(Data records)
__________________________________________________
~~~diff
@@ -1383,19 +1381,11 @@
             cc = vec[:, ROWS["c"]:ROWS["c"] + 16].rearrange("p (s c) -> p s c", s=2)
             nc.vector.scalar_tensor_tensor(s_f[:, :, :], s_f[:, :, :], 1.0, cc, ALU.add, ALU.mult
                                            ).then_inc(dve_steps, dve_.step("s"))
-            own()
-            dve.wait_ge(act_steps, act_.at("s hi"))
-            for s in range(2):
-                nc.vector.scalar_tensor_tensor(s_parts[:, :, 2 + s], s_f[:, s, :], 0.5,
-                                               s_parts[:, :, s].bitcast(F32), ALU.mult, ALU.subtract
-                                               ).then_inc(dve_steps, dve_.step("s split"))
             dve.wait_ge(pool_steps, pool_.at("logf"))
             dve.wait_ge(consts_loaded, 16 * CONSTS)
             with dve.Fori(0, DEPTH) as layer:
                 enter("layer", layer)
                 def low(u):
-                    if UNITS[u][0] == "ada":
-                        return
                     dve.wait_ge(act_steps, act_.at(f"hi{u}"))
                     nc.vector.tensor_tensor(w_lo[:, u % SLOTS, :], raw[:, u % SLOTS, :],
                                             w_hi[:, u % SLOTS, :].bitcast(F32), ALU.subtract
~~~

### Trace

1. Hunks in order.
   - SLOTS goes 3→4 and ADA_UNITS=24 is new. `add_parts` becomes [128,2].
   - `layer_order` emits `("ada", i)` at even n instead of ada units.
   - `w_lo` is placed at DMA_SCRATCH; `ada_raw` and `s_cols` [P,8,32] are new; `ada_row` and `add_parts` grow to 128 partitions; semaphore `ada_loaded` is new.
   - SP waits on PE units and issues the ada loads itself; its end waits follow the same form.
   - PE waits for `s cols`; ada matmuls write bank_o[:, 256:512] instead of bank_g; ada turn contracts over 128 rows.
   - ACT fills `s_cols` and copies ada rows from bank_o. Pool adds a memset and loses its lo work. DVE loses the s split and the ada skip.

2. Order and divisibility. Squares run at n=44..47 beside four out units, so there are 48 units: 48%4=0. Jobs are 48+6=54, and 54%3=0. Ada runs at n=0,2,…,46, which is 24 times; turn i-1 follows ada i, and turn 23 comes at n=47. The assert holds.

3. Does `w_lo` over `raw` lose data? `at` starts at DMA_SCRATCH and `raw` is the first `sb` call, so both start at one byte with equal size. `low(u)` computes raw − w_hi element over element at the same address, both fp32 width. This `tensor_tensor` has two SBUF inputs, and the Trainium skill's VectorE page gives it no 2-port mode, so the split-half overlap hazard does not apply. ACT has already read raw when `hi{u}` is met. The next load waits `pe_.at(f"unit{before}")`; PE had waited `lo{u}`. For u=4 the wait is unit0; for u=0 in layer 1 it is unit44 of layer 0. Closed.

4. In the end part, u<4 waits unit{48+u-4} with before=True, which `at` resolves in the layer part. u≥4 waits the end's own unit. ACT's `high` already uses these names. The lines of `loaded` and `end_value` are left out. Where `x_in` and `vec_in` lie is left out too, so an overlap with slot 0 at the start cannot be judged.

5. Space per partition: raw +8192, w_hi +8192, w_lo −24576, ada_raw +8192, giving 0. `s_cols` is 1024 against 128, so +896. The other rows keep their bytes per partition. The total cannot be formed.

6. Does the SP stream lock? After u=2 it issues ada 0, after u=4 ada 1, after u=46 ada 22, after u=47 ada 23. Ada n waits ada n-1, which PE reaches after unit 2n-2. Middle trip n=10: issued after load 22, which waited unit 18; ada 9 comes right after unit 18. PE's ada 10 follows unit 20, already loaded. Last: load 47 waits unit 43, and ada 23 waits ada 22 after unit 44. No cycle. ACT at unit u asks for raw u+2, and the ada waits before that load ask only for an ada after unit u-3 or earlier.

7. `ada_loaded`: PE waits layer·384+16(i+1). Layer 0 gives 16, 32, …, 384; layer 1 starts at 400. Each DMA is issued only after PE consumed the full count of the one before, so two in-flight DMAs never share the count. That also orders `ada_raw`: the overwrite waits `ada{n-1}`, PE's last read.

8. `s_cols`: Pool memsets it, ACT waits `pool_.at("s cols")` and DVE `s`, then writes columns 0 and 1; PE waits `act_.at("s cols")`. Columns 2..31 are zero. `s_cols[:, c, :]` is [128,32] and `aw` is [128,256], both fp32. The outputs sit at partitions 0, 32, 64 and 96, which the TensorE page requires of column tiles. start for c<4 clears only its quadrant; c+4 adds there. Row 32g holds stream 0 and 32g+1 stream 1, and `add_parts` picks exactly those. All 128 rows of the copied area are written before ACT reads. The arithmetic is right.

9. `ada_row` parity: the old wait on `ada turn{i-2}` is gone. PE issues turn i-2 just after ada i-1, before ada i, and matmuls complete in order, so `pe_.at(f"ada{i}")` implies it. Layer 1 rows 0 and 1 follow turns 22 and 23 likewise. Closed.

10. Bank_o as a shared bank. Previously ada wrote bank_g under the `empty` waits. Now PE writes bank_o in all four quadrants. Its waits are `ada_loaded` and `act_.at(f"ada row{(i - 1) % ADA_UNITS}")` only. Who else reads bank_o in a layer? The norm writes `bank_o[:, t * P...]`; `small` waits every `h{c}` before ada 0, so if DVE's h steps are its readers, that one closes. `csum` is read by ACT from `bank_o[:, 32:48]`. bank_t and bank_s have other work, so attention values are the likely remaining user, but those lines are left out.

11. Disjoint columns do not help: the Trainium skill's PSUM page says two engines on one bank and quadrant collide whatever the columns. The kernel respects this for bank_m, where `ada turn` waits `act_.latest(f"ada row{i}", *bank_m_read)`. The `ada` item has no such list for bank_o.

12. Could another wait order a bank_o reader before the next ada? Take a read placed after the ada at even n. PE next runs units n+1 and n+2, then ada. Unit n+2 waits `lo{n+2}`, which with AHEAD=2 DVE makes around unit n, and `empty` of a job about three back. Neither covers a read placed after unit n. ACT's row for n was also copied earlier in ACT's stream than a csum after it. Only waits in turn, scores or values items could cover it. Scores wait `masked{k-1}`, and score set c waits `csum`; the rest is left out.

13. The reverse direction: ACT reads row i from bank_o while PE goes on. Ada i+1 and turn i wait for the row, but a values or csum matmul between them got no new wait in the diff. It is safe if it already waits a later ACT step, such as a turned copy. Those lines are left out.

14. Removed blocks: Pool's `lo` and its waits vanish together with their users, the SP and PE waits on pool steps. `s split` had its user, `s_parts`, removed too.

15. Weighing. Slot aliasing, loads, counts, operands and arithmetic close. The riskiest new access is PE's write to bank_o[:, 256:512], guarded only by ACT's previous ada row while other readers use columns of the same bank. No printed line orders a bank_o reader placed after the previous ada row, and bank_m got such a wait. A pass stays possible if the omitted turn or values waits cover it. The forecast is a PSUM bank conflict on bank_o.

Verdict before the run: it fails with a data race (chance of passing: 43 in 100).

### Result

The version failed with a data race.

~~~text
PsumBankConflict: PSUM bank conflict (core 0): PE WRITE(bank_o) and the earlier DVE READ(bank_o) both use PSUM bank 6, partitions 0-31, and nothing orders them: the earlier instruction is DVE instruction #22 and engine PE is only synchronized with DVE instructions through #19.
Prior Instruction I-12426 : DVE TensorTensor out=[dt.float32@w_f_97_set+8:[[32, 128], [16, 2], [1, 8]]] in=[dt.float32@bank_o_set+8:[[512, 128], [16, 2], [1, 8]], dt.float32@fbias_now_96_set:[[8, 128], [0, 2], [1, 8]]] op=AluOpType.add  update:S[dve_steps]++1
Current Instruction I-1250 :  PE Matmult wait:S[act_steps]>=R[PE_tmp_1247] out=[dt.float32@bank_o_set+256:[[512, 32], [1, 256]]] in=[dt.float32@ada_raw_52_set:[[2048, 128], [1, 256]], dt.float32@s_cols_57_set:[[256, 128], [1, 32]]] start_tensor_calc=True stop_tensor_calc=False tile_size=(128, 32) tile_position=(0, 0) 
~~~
__________________________________________________
* Work item
Send back an exact copy of only the lines from the line with "4. In the end" up to and including the line with "5. Space per" in the data above.

* Exercise solution
4. In the end part, u<4 waits unit{48+u-4} with before=True, which `at` resolves in the layer part. u≥4 waits the end's own unit. ACT's `high` already uses these names. The lines of `loaded` and `end_value` are left out. Where `x_in` and `vec_in` lie is left out too, so an overlap with slot 0 at the start cannot be judged.

5. Space per partition: raw +8192, w_hi +8192, w_lo −24576, ada_raw +8192, giving 0. `s_cols` is 1024 against 128, so +896. The other rows keep their bytes per partition. The total cannot be formed.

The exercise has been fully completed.